■ **Data for this task**:
==============================
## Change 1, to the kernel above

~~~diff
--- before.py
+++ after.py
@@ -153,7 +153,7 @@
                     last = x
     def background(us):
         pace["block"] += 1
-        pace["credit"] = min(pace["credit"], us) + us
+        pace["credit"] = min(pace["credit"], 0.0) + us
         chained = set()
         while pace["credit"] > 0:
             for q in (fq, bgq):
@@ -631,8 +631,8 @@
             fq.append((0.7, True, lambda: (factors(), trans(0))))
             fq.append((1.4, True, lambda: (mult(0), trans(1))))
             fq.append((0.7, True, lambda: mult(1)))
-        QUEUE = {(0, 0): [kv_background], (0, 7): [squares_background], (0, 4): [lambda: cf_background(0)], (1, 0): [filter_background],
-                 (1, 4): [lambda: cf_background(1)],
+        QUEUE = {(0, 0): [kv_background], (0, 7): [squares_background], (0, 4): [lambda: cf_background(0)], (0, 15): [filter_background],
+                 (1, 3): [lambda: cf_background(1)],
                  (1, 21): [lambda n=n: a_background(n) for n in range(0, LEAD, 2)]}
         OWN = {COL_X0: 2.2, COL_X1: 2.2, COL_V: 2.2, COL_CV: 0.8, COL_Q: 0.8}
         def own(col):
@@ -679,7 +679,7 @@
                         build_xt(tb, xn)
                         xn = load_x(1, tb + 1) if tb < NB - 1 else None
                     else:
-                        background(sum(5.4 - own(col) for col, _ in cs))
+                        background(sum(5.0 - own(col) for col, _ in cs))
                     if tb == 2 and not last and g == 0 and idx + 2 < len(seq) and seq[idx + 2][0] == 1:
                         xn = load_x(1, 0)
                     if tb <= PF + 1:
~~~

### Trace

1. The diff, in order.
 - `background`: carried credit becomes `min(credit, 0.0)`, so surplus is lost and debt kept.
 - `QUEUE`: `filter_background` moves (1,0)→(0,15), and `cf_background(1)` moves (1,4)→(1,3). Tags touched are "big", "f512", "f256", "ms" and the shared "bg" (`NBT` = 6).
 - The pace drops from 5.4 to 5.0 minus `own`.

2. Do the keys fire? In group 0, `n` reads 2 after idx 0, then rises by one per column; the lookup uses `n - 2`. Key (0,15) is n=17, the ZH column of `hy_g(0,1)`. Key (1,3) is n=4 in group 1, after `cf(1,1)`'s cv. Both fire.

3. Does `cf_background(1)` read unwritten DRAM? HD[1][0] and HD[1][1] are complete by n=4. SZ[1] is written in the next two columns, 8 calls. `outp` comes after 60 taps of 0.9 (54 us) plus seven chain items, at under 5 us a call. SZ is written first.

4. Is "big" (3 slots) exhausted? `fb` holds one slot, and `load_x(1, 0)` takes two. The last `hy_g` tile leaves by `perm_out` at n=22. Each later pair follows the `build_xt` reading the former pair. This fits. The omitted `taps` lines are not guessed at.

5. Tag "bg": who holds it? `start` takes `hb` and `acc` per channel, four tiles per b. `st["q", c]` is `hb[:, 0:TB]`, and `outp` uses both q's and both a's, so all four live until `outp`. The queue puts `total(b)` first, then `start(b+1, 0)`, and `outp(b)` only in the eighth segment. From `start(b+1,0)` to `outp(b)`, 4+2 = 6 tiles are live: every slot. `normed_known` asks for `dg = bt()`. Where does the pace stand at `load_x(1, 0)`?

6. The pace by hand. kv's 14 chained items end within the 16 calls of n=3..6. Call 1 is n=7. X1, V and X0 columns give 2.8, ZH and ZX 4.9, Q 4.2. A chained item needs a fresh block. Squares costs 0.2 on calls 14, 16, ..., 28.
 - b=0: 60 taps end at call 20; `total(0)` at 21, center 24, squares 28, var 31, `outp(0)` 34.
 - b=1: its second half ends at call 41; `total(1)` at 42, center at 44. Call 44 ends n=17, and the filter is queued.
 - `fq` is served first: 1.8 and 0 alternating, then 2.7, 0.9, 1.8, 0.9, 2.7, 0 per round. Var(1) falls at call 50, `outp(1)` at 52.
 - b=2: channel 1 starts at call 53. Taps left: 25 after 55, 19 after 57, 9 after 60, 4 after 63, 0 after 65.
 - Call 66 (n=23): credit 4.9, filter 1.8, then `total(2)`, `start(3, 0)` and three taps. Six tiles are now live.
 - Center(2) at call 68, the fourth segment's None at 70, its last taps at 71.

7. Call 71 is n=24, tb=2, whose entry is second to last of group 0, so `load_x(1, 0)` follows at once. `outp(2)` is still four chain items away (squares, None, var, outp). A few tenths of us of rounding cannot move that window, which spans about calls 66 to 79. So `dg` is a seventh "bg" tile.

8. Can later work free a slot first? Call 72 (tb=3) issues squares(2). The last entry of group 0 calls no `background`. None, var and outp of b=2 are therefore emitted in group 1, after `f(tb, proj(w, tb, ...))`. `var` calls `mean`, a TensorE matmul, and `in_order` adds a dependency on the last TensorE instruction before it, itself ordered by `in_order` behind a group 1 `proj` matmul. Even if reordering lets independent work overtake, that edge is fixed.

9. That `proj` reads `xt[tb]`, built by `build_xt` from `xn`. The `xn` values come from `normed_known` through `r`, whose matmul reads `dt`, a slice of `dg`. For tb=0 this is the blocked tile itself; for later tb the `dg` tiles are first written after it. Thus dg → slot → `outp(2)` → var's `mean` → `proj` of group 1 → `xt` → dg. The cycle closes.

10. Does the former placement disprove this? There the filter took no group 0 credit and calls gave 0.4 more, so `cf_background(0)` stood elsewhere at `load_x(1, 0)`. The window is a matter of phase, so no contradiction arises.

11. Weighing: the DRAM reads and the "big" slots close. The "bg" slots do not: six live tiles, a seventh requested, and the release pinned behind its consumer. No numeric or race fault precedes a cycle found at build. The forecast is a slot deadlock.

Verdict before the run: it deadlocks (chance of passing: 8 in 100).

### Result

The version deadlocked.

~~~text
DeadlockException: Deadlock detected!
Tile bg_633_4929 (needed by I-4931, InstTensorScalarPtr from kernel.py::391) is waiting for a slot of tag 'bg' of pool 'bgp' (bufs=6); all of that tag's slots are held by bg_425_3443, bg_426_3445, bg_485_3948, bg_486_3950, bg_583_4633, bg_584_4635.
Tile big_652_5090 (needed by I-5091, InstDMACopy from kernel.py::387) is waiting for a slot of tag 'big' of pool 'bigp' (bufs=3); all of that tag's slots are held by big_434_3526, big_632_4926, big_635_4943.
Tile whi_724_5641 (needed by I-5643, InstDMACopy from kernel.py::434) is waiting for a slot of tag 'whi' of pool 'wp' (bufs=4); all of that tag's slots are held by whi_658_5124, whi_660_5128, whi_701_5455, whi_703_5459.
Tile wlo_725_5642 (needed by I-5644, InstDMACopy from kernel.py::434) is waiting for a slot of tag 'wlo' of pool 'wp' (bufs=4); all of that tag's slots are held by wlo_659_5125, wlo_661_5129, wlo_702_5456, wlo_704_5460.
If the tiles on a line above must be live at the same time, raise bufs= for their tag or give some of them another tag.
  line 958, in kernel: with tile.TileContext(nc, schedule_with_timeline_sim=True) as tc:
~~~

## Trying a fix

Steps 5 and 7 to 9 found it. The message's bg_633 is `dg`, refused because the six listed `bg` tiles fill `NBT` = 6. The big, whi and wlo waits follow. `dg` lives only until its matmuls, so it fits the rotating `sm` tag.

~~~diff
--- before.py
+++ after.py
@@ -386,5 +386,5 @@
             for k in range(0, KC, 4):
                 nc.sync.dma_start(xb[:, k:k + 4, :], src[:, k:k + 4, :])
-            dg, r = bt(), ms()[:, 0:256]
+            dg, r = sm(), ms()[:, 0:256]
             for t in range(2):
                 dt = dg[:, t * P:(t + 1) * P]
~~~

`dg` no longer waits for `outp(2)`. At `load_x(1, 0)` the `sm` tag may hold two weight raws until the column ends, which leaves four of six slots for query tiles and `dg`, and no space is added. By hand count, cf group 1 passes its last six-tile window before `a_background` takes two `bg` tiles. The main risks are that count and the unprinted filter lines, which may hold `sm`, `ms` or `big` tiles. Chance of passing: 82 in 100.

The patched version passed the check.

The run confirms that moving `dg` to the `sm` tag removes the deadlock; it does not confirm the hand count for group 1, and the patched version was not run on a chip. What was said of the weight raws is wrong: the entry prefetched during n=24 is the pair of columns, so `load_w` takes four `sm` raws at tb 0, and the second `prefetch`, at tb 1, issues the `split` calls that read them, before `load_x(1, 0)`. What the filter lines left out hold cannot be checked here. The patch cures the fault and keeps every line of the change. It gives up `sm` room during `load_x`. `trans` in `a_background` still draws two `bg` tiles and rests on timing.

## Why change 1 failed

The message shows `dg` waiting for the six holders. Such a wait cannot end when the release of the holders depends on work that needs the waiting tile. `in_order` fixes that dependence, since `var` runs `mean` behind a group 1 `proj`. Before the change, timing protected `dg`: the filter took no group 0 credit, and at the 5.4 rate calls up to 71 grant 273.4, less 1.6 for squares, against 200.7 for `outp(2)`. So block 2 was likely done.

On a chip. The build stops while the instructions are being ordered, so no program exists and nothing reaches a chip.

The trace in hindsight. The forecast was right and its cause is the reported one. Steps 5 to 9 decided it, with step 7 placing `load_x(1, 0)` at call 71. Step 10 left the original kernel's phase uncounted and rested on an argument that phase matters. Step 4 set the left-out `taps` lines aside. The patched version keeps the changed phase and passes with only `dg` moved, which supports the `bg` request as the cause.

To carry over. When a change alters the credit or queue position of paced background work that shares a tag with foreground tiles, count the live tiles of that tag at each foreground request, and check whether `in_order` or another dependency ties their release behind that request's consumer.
==============================
■ **What to do**: For each line above that carries the word "passing", copy it out.

■ **Answer area**:
Verdict before the run: it deadlocks (chance of passing: 8 in 100).
`dg` no longer waits for `outp(2)`. At `load_x(1, 0)` the `sm` tag may hold two weight raws until the column ends, which leaves four of six slots for query tiles and `dg`, and no space is added. By hand count, cf group 1 passes its last six-tile window before `a_background` takes two `bg` tiles. The main risks are that count and the unprinted filter lines, which may hold `sm`, `ms` or `big` tiles. Chance of passing: 82 in 100.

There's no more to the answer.